> _Exercise brief_: Please return the lines below verbatim, beginning at the one that has "- The staged" and stopping after the one that has "### Why was", and add no other lines.

[Entries taken from a collection]
·····

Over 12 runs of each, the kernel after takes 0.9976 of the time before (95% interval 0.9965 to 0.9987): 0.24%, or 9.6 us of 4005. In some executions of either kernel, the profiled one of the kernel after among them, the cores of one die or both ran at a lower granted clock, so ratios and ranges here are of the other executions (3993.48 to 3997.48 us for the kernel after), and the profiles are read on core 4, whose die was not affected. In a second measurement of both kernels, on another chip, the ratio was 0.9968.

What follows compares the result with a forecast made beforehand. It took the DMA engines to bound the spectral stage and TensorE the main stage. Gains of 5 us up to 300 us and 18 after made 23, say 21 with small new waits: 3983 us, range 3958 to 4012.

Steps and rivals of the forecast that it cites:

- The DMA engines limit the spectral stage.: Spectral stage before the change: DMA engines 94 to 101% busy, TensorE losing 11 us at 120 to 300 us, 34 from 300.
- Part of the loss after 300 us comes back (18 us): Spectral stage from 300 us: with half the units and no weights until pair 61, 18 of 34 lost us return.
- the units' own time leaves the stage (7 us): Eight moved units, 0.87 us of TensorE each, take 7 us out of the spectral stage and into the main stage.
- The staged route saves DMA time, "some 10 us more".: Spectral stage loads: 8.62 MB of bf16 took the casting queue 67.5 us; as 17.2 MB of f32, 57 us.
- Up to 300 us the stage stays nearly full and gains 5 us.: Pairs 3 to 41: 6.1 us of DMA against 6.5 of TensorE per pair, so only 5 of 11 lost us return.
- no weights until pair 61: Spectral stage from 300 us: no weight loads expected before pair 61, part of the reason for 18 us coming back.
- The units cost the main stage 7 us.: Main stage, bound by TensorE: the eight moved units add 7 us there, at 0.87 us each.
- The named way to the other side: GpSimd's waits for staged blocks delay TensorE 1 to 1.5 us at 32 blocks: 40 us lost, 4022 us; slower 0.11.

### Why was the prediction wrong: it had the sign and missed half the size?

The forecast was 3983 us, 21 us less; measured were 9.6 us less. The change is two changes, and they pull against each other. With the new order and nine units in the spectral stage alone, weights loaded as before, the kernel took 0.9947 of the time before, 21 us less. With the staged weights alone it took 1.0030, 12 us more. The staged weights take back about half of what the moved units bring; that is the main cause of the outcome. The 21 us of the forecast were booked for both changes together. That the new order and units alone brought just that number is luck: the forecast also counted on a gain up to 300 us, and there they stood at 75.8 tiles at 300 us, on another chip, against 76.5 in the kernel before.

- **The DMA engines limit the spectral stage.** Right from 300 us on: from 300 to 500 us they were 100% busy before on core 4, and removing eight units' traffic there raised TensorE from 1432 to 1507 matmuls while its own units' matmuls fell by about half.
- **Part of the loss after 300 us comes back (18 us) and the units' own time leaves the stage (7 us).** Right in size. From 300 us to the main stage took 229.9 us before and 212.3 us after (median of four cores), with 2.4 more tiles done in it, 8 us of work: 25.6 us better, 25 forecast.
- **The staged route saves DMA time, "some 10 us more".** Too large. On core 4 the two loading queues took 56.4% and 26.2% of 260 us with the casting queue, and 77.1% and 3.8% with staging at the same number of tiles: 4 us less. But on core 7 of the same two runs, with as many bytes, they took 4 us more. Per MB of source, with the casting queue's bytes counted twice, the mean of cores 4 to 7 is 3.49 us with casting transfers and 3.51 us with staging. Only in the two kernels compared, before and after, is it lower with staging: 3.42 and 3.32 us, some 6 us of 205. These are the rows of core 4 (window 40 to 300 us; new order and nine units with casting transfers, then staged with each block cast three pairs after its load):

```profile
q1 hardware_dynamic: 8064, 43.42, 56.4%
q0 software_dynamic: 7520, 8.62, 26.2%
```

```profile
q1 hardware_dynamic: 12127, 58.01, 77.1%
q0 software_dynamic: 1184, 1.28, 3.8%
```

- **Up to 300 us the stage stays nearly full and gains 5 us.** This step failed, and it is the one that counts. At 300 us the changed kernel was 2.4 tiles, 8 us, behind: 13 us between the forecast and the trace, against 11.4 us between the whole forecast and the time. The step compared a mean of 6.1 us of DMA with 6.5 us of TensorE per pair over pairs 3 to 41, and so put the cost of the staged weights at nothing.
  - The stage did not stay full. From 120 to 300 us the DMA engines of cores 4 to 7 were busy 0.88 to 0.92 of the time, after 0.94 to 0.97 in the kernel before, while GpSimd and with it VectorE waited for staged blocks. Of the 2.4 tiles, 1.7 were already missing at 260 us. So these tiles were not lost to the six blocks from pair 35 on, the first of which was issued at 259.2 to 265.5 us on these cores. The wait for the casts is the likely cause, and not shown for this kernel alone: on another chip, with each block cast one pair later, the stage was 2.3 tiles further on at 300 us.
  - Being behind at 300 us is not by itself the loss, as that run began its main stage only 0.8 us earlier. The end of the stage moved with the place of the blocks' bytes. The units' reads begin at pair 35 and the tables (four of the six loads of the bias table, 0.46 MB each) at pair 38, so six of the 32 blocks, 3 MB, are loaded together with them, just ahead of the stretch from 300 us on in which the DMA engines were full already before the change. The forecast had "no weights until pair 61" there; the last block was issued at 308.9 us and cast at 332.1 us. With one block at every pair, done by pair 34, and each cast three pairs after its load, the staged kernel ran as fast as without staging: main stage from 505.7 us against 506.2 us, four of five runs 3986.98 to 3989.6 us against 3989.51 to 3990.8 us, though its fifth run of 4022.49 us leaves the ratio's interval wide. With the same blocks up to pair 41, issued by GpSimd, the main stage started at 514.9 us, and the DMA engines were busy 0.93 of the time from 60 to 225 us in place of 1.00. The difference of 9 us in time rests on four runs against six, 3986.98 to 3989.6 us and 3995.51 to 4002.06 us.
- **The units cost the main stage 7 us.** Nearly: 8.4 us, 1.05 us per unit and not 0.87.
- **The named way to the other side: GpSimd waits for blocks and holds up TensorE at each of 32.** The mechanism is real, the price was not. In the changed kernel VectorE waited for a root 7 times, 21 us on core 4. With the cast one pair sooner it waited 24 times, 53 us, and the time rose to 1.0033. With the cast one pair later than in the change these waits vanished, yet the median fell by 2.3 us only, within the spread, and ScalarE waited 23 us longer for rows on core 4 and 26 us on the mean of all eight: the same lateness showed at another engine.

·····

> _Exercise result_:
- The staged route saves DMA time, "some 10 us more".: Spectral stage loads: 8.62 MB of bf16 took the casting queue 67.5 us; as 17.2 MB of f32, 57 us.
- Up to 300 us the stage stays nearly full and gains 5 us.: Pairs 3 to 41: 6.1 us of DMA against 6.5 of TensorE per pair, so only 5 of 11 lost us return.
- no weights until pair 61: Spectral stage from 300 us: no weight loads expected before pair 61, part of the reason for 18 us coming back.
- The units cost the main stage 7 us.: Main stage, bound by TensorE: the eight moved units add 7 us there, at 0.87 us each.
- The named way to the other side: GpSimd's waits for staged blocks delay TensorE 1 to 1.5 us at 32 blocks: 40 us lost, 4022 us; slower 0.11.

### Why was the prediction wrong: it had the sign and missed half the size?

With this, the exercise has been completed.